**YOUR ASSIGNMENT**. Restate the data below word for word, leaving nothing out.

GIVEN INFORMATION section start

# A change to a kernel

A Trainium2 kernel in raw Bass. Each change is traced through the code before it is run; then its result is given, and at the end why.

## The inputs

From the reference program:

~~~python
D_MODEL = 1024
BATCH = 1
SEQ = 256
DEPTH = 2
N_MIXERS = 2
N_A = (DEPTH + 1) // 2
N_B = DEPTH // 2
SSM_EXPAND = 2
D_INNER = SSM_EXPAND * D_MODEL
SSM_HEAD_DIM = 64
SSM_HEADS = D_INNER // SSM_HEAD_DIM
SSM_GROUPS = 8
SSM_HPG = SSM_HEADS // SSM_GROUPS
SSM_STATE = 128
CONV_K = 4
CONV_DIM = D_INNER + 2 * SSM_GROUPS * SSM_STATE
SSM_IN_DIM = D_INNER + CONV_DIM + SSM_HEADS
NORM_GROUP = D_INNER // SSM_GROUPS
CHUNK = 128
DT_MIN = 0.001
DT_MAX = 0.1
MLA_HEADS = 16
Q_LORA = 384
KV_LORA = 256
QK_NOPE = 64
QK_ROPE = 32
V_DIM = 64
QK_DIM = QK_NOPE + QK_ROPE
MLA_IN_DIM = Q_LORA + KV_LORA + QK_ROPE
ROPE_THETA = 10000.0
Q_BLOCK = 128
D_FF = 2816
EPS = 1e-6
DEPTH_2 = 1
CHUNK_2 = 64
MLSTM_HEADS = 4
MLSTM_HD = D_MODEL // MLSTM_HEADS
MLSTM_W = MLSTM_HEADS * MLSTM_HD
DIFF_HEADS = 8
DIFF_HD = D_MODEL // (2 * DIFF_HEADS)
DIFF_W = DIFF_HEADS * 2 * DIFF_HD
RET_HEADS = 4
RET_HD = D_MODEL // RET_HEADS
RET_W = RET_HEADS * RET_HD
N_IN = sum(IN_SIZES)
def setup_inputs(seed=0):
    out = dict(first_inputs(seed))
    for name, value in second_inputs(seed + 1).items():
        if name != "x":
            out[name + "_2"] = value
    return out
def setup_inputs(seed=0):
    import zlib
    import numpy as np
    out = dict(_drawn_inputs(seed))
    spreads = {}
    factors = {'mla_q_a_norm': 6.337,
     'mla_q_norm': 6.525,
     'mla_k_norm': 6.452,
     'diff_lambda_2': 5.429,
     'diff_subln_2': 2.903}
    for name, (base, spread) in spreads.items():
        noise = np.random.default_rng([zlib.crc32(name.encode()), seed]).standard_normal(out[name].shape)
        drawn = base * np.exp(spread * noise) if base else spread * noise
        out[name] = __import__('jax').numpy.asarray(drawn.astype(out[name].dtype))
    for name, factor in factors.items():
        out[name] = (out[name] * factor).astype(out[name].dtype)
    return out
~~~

GIVEN INFORMATION section end

**REPLY**.
# A change to a kernel

A Trainium2 kernel in raw Bass. Each change is traced through the code before it is run; then its result is given, and at the end why.

## The inputs

From the reference program:

~~~python
D_MODEL = 1024
BATCH = 1
SEQ = 256
DEPTH = 2
N_MIXERS = 2
N_A = (DEPTH + 1) // 2
N_B = DEPTH // 2
SSM_EXPAND = 2
D_INNER = SSM_EXPAND * D_MODEL
SSM_HEAD_DIM = 64
SSM_HEADS = D_INNER // SSM_HEAD_DIM
SSM_GROUPS = 8
SSM_HPG = SSM_HEADS // SSM_GROUPS
SSM_STATE = 128
CONV_K = 4
CONV_DIM = D_INNER + 2 * SSM_GROUPS * SSM_STATE
SSM_IN_DIM = D_INNER + CONV_DIM + SSM_HEADS
NORM_GROUP = D_INNER // SSM_GROUPS
CHUNK = 128
DT_MIN = 0.001
DT_MAX = 0.1
MLA_HEADS = 16
Q_LORA = 384
KV_LORA = 256
QK_NOPE = 64
QK_ROPE = 32
V_DIM = 64
QK_DIM = QK_NOPE + QK_ROPE
MLA_IN_DIM = Q_LORA + KV_LORA + QK_ROPE
ROPE_THETA = 10000.0
Q_BLOCK = 128
D_FF = 2816
EPS = 1e-6
DEPTH_2 = 1
CHUNK_2 = 64
MLSTM_HEADS = 4
MLSTM_HD = D_MODEL // MLSTM_HEADS
MLSTM_W = MLSTM_HEADS * MLSTM_HD
DIFF_HEADS = 8
DIFF_HD = D_MODEL // (2 * DIFF_HEADS)
DIFF_W = DIFF_HEADS * 2 * DIFF_HD
RET_HEADS = 4
RET_HD = D_MODEL // RET_HEADS
RET_W = RET_HEADS * RET_HD
N_IN = sum(IN_SIZES)
def setup_inputs(seed=0):
    out = dict(first_inputs(seed))
    for name, value in second_inputs(seed + 1).items():
        if name != "x":
            out[name + "_2"] = value
    return out
def setup_inputs(seed=0):
    import zlib
    import numpy as np
    out = dict(_drawn_inputs(seed))
    spreads = {}
    factors = {'mla_q_a_norm': 6.337,
     'mla_q_norm': 6.525,
     'mla_k_norm': 6.452,
     'diff_lambda_2': 5.429,
     'diff_subln_2': 2.903}
    for name, (base, spread) in spreads.items():
        noise = np.random.default_rng([zlib.crc32(name.encode()), seed]).standard_normal(out[name].shape)
        drawn = base * np.exp(spread * noise) if base else spread * noise
        out[name] = __import__('jax').numpy.asarray(drawn.astype(out[name].dtype))
    for name, factor in factors.items():
        out[name] = (out[name] * factor).astype(out[name].dtype)
    return out
~~~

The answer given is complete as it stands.